Your task: Repeat exactly the lines that run from the one containing "out[name] = (out[name]" to the end of the data, and leave out all others.
** Dataset entries follows **
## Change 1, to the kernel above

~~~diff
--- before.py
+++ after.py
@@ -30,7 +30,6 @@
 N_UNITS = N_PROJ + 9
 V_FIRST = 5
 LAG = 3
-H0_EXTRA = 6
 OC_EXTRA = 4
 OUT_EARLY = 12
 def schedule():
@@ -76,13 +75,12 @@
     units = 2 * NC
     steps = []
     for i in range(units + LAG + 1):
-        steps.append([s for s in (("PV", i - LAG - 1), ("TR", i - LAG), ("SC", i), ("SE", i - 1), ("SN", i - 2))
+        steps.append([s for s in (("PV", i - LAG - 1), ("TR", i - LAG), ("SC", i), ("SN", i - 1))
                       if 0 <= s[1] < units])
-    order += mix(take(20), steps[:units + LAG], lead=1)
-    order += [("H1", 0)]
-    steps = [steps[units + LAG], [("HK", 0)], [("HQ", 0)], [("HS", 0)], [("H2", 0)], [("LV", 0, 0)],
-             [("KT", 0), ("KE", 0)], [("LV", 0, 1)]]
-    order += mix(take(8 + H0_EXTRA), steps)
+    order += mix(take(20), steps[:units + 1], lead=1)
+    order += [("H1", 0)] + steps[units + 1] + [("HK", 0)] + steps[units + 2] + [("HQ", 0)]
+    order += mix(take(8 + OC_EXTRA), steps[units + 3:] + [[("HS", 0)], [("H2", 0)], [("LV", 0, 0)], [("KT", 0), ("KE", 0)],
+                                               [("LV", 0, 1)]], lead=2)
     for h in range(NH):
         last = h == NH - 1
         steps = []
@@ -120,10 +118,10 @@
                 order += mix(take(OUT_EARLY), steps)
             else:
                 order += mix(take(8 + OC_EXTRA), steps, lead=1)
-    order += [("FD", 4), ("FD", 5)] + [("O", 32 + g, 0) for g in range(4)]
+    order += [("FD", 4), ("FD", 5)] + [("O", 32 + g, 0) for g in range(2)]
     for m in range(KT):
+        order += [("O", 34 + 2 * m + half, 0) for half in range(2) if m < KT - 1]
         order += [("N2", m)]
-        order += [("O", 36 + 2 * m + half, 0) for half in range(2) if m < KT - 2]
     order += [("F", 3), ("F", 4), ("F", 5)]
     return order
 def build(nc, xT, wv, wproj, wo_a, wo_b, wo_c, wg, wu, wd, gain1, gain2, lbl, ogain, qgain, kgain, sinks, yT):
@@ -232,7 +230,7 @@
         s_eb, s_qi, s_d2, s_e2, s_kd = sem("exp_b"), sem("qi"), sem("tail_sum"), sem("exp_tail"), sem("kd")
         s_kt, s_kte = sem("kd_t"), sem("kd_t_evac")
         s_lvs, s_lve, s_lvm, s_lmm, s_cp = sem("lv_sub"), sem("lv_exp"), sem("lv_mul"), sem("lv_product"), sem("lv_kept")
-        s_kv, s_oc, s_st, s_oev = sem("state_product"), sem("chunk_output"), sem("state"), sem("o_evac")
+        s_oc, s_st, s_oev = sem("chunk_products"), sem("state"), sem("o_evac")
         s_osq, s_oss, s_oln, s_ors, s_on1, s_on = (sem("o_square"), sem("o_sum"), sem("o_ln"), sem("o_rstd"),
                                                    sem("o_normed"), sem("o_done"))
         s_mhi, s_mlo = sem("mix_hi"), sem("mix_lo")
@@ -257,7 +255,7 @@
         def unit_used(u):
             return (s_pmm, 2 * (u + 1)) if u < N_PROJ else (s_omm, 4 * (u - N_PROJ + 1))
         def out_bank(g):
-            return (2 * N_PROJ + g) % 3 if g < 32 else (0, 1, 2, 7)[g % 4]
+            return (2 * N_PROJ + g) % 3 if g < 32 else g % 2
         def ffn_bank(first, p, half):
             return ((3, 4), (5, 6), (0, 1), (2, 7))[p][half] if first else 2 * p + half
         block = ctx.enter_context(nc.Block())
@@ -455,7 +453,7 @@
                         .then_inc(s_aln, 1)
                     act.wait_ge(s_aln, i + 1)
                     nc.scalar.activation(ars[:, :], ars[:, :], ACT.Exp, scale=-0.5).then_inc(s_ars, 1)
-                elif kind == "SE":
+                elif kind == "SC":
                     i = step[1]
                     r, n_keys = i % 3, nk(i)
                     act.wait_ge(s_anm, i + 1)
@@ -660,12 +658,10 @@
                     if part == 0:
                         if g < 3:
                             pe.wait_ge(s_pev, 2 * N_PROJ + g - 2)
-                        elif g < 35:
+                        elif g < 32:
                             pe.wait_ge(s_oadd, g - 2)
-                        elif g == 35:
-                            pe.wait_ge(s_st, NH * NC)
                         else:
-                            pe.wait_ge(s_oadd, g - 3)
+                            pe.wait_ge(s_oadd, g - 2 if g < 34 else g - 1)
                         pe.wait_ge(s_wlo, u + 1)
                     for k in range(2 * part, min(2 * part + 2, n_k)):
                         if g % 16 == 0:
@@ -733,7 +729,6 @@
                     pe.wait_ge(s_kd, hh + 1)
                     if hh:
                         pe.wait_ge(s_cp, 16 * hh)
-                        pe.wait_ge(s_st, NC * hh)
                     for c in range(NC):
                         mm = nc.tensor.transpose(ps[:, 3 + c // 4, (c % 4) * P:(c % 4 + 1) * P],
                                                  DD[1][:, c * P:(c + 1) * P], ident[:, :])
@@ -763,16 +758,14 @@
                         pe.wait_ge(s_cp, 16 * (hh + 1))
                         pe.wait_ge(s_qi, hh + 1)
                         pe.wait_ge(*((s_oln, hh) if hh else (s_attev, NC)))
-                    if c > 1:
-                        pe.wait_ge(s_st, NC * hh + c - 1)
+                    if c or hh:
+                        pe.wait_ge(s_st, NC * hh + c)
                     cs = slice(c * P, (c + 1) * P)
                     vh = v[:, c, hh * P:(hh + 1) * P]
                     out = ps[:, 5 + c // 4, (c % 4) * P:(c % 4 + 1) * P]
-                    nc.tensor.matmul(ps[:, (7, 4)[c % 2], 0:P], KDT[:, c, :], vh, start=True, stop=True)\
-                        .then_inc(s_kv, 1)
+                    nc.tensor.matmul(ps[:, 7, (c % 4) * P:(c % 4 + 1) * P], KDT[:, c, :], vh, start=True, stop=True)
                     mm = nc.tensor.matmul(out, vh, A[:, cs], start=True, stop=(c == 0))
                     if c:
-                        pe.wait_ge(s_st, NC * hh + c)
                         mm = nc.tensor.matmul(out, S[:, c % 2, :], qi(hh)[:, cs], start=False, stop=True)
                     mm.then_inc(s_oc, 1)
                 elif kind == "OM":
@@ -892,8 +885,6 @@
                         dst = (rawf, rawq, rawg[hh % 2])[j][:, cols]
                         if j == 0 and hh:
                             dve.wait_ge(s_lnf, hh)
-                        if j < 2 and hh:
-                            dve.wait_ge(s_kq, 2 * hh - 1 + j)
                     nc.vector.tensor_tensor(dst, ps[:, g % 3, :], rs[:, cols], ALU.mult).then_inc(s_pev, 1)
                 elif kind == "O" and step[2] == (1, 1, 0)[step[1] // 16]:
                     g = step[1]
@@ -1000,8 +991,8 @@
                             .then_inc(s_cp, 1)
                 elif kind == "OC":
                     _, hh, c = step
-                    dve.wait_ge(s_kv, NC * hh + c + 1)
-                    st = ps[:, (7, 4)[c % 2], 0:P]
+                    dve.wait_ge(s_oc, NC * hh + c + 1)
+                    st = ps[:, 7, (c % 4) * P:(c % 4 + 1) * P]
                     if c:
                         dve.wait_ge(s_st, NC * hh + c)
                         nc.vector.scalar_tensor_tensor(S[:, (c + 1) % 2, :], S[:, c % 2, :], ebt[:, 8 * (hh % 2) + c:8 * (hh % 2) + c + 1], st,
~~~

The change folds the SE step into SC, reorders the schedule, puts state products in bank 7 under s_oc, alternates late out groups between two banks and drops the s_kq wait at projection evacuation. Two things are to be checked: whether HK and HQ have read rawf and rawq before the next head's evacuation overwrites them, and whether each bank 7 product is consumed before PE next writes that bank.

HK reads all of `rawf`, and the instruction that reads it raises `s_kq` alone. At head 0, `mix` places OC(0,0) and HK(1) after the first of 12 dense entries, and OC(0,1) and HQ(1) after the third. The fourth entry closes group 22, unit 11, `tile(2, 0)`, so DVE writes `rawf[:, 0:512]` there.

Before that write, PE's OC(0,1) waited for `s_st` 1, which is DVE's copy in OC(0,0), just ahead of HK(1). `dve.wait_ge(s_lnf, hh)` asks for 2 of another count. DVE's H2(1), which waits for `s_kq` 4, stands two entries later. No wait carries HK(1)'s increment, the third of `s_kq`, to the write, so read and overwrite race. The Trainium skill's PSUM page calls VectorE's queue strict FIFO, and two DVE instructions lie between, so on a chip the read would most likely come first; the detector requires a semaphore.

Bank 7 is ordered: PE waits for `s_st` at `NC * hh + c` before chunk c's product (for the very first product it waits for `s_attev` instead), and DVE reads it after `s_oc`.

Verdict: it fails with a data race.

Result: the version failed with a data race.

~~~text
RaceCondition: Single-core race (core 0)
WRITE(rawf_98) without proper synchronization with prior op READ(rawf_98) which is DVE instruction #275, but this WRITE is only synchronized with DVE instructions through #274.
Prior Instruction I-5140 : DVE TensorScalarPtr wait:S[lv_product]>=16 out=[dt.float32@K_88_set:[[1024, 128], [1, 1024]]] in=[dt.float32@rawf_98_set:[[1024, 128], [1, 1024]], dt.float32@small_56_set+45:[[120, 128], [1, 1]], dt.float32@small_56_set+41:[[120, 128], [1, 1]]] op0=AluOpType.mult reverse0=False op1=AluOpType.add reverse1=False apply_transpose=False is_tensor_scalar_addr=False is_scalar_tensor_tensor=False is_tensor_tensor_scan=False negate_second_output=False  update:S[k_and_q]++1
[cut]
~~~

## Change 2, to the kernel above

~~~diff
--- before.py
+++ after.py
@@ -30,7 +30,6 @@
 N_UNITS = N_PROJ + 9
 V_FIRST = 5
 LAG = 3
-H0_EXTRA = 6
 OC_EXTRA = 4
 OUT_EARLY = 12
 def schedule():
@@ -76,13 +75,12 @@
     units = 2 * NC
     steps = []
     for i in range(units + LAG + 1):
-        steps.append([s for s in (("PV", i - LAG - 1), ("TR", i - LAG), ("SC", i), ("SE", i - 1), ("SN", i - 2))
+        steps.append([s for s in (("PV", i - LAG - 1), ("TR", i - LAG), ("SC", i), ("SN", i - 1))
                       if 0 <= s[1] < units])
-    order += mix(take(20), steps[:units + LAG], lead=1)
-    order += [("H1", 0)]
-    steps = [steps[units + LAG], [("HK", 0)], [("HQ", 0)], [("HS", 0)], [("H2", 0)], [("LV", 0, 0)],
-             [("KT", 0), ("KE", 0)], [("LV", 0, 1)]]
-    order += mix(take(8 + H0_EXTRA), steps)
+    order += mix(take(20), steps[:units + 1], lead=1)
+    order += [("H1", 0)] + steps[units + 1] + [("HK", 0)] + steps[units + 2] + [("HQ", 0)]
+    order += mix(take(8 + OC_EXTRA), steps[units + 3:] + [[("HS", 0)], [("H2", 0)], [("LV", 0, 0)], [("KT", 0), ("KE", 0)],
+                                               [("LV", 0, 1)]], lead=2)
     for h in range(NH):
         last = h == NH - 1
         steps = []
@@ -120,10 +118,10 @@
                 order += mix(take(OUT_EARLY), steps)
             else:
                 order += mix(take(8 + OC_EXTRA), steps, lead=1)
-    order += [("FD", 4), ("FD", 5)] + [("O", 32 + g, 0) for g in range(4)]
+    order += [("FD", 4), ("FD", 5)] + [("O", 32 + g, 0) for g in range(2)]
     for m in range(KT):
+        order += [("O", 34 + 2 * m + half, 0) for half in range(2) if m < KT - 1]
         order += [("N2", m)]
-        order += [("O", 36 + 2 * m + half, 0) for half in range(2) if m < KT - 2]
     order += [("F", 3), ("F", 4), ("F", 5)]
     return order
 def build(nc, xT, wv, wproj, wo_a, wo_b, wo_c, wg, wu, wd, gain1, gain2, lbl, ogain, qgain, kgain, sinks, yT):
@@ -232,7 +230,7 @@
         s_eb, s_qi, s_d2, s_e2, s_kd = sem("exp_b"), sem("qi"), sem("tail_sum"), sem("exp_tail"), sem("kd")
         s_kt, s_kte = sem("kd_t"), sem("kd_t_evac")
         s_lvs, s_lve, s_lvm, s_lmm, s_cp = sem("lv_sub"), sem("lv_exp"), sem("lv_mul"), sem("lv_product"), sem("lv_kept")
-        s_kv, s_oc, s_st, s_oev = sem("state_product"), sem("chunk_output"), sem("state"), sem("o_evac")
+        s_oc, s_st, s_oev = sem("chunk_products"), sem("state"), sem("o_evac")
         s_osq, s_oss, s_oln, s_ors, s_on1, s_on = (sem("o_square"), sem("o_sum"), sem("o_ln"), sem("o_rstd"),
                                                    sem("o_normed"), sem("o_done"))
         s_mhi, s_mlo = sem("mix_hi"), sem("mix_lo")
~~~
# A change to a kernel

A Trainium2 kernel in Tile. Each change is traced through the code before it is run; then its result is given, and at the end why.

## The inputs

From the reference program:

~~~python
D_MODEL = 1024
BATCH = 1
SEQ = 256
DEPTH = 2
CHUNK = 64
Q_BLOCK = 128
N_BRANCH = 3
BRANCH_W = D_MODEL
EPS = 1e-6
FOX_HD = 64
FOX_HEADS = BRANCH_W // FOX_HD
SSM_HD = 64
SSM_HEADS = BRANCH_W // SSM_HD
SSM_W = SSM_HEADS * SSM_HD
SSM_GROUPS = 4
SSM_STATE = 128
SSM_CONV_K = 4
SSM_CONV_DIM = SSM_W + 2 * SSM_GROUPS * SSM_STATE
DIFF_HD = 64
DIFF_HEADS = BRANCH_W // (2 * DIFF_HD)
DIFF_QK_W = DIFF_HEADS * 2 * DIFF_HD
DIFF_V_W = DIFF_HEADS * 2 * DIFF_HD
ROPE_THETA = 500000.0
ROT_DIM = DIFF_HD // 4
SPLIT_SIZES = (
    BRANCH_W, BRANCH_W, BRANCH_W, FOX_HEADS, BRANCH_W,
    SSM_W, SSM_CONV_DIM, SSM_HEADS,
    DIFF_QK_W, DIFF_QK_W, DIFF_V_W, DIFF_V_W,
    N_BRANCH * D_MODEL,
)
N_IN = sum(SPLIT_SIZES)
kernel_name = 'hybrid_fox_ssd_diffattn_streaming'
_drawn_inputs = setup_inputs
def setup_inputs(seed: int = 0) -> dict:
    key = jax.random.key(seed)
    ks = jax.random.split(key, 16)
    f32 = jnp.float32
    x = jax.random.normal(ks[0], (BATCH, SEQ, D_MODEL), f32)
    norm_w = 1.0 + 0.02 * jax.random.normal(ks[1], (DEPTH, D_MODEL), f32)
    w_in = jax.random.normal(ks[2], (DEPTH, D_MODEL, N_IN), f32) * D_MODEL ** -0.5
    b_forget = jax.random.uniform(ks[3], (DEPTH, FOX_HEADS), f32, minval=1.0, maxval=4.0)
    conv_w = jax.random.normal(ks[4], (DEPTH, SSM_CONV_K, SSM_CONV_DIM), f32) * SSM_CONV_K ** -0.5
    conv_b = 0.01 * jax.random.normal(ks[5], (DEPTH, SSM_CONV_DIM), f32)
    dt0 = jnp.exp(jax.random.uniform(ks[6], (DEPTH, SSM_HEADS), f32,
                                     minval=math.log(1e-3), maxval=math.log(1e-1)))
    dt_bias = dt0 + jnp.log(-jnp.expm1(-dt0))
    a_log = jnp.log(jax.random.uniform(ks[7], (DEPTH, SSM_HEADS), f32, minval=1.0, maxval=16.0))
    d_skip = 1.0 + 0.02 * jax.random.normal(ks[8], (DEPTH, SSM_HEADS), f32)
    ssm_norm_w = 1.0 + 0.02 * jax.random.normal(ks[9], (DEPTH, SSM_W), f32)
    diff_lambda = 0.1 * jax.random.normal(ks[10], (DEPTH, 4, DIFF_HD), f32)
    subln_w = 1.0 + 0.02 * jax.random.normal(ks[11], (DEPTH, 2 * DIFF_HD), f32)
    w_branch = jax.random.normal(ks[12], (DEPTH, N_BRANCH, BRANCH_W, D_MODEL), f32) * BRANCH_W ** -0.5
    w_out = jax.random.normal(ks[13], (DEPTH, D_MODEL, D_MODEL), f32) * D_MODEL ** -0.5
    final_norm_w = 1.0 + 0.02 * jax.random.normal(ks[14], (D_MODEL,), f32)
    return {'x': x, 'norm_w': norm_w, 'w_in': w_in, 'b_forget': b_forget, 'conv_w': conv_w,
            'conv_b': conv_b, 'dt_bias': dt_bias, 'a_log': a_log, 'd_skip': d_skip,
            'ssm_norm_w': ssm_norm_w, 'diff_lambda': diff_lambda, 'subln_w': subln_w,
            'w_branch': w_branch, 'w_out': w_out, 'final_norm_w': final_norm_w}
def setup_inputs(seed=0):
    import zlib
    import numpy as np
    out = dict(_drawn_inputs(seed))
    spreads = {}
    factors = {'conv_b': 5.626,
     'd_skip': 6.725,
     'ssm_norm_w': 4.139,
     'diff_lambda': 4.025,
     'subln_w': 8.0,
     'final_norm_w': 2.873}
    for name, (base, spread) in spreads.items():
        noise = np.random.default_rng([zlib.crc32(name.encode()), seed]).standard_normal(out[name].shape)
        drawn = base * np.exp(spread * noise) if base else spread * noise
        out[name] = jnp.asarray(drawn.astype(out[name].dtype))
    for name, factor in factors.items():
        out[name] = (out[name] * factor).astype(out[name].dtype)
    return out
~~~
** End of Dataset entries **
The completed task:
        out[name] = (out[name] * factor).astype(out[name].dtype)
    return out
~~~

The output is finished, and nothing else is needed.